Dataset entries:

□ □ □ □

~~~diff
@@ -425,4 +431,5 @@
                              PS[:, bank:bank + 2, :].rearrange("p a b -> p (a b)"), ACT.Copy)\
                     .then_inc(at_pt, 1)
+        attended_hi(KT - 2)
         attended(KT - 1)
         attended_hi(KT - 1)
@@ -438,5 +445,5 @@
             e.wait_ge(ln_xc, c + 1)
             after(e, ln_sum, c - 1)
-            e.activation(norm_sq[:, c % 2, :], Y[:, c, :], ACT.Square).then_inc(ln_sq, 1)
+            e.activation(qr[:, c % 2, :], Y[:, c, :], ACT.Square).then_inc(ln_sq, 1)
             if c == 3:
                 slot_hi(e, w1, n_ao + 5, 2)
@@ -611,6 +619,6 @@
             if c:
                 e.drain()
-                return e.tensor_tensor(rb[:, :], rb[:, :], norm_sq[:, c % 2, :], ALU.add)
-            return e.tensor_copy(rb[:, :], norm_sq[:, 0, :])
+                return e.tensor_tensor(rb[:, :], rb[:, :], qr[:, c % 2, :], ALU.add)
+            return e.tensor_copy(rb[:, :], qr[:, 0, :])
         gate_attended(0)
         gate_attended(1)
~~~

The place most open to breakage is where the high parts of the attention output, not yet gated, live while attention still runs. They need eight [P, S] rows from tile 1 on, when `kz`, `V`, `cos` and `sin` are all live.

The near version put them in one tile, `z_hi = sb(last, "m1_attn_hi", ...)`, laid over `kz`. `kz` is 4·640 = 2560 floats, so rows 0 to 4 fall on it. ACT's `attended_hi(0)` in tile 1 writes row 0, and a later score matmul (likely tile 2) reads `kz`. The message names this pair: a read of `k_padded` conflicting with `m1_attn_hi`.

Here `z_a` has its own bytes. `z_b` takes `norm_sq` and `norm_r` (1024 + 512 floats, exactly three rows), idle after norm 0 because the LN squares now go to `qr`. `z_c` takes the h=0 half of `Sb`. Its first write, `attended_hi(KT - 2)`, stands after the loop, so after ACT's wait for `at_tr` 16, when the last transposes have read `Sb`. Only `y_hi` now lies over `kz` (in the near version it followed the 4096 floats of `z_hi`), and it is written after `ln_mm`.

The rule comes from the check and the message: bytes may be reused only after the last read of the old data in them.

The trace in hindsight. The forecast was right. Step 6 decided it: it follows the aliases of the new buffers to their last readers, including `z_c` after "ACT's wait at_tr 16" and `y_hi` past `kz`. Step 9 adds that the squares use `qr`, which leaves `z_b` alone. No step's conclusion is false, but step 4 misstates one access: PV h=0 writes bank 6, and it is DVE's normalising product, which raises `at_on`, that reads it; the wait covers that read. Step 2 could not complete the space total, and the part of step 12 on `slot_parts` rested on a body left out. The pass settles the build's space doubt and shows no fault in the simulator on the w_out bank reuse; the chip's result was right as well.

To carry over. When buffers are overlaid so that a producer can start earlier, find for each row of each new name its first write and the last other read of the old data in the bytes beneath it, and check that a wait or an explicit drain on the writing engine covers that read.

□ □ □ □

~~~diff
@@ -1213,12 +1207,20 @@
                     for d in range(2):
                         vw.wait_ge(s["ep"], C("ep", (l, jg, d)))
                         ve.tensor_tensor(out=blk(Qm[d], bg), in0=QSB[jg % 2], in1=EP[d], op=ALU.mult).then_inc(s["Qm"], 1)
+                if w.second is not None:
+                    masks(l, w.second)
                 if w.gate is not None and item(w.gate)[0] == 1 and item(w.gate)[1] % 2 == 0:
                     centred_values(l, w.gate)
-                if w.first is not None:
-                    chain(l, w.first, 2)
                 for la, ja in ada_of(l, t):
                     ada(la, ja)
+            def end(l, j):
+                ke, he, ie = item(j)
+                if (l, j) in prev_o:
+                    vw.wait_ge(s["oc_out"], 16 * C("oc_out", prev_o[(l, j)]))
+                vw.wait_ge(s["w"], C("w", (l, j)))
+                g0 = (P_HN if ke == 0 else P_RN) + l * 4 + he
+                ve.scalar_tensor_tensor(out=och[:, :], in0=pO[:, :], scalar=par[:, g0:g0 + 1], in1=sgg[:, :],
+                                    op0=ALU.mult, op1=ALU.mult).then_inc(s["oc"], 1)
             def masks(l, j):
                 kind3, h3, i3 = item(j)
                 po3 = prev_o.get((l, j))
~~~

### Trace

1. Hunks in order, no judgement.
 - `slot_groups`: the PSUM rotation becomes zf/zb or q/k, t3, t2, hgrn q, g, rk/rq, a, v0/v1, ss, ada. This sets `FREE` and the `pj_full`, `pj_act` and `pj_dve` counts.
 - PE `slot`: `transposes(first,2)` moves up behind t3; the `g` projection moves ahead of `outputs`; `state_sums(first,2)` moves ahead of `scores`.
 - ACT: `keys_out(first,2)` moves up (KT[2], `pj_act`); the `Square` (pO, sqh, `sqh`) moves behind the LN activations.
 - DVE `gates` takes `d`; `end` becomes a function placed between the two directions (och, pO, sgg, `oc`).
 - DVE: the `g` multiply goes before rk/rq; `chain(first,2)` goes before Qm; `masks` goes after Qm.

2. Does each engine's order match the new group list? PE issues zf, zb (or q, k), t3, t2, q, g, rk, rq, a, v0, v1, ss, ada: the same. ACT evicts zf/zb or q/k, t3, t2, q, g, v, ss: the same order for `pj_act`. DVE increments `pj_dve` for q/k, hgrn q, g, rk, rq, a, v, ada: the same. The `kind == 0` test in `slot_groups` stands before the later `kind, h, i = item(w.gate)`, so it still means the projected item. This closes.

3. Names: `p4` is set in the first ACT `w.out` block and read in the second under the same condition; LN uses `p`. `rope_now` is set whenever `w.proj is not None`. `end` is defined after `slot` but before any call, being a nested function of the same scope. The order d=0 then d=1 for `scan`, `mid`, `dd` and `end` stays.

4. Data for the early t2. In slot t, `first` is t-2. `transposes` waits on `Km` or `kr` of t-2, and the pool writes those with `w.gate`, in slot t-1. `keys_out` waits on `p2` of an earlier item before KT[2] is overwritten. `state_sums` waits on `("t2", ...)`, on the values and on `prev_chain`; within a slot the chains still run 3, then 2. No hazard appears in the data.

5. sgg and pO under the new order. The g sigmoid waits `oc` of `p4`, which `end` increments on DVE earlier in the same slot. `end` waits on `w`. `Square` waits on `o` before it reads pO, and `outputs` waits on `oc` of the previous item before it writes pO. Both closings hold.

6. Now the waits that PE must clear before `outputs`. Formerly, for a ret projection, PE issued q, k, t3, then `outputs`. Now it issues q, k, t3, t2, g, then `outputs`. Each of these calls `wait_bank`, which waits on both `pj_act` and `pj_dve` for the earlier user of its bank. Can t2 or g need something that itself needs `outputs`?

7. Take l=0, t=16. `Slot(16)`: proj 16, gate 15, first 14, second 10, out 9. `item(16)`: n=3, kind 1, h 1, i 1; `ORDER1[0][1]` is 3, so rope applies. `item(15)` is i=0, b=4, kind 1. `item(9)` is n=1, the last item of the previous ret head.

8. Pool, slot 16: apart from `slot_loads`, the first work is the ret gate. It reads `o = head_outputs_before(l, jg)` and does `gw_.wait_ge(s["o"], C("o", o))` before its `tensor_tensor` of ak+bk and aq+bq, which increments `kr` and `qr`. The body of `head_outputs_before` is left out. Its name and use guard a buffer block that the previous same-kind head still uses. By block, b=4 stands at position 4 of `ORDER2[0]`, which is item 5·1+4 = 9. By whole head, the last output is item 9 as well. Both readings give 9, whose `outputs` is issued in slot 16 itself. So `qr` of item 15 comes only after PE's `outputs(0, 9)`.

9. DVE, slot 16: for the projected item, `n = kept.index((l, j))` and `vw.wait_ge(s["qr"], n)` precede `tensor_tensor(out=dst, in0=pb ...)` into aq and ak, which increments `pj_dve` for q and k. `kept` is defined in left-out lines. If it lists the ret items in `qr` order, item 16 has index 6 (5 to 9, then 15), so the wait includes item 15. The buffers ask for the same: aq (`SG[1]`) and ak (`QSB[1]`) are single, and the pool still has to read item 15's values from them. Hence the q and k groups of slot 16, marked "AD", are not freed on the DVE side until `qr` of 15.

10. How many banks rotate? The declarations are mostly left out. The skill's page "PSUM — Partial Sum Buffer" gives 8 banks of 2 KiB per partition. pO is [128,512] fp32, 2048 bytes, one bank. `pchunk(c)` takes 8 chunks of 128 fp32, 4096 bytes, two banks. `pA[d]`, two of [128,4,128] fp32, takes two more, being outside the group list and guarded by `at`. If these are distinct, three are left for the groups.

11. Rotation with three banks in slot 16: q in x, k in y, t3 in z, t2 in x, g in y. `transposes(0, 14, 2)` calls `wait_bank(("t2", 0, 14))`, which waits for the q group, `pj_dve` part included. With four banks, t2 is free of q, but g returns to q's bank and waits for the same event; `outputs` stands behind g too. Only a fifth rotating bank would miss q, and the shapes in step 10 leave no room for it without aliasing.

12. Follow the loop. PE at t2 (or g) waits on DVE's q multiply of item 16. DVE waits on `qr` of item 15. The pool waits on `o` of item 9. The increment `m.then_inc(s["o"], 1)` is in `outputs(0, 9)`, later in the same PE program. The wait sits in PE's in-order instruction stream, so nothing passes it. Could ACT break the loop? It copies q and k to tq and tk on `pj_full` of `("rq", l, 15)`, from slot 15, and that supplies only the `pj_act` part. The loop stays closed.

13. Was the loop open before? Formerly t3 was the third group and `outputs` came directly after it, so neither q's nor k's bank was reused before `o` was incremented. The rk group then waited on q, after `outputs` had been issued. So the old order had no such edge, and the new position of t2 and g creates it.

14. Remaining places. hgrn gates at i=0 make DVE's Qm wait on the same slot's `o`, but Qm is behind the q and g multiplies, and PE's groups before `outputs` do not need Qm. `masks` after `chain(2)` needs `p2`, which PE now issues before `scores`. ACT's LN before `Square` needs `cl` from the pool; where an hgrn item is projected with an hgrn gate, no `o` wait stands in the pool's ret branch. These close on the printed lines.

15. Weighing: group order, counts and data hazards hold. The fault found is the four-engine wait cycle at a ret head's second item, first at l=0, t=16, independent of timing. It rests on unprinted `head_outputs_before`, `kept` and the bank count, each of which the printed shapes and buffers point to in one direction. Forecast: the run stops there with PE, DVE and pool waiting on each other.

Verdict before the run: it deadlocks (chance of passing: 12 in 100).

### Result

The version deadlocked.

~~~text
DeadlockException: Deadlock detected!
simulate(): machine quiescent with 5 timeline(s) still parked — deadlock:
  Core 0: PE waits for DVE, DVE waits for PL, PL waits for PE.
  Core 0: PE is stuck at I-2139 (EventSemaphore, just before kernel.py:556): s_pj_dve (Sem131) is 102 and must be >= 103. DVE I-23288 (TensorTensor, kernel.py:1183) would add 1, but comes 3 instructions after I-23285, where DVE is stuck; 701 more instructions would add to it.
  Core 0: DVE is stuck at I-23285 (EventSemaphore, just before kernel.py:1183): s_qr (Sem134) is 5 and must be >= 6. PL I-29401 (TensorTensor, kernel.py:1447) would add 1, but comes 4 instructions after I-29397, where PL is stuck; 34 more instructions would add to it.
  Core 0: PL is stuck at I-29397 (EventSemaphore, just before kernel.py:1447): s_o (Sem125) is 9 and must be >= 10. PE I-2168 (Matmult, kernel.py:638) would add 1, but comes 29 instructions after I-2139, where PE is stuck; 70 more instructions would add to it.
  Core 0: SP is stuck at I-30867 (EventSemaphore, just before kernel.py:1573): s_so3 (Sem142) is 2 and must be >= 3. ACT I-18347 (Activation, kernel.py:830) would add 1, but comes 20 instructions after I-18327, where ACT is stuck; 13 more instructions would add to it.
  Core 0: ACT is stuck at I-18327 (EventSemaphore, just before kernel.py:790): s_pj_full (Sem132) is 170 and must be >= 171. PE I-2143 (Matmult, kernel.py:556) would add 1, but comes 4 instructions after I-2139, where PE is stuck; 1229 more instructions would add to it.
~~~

□ □ □ □

• _What you should do_: Print exactly the lines above, between the one holding "6. Now the waits" and the one holding "9. DVE, slot", inclusive, and nothing besides.

• _Answer to the exercise_:
6. Now the waits that PE must clear before `outputs`. Formerly, for a ret projection, PE issued q, k, t3, then `outputs`. Now it issues q, k, t3, t2, g, then `outputs`. Each of these calls `wait_bank`, which waits on both `pj_act` and `pj_dve` for the earlier user of its bank. Can t2 or g need something that itself needs `outputs`?

7. Take l=0, t=16. `Slot(16)`: proj 16, gate 15, first 14, second 10, out 9. `item(16)`: n=3, kind 1, h 1, i 1; `ORDER1[0][1]` is 3, so rope applies. `item(15)` is i=0, b=4, kind 1. `item(9)` is n=1, the last item of the previous ret head.

8. Pool, slot 16: apart from `slot_loads`, the first work is the ret gate. It reads `o = head_outputs_before(l, jg)` and does `gw_.wait_ge(s["o"], C("o", o))` before its `tensor_tensor` of ak+bk and aq+bq, which increments `kr` and `qr`. The body of `head_outputs_before` is left out. Its name and use guard a buffer block that the previous same-kind head still uses. By block, b=4 stands at position 4 of `ORDER2[0]`, which is item 5·1+4 = 9. By whole head, the last output is item 9 as well. Both readings give 9, whose `outputs` is issued in slot 16 itself. So `qr` of item 15 comes only after PE's `outputs(0, 9)`.

9. DVE, slot 16: for the projected item, `n = kept.index((l, j))` and `vw.wait_ge(s["qr"], n)` precede `tensor_tensor(out=dst, in0=pb ...)` into aq and ak, which increments `pj_dve` for q and k. `kept` is defined in left-out lines. If it lists the ret items in `qr` order, item 16 has index 6 (5 to 9, then 15), so the wait includes item 15. The buffers ask for the same: aq (`SG[1]`) and ak (`QSB[1]`) are single, and the pool still has to read item 15's values from them. Hence the q and k groups of slot 16, marked "AD", are not freed on the DVE side until `qr` of 15.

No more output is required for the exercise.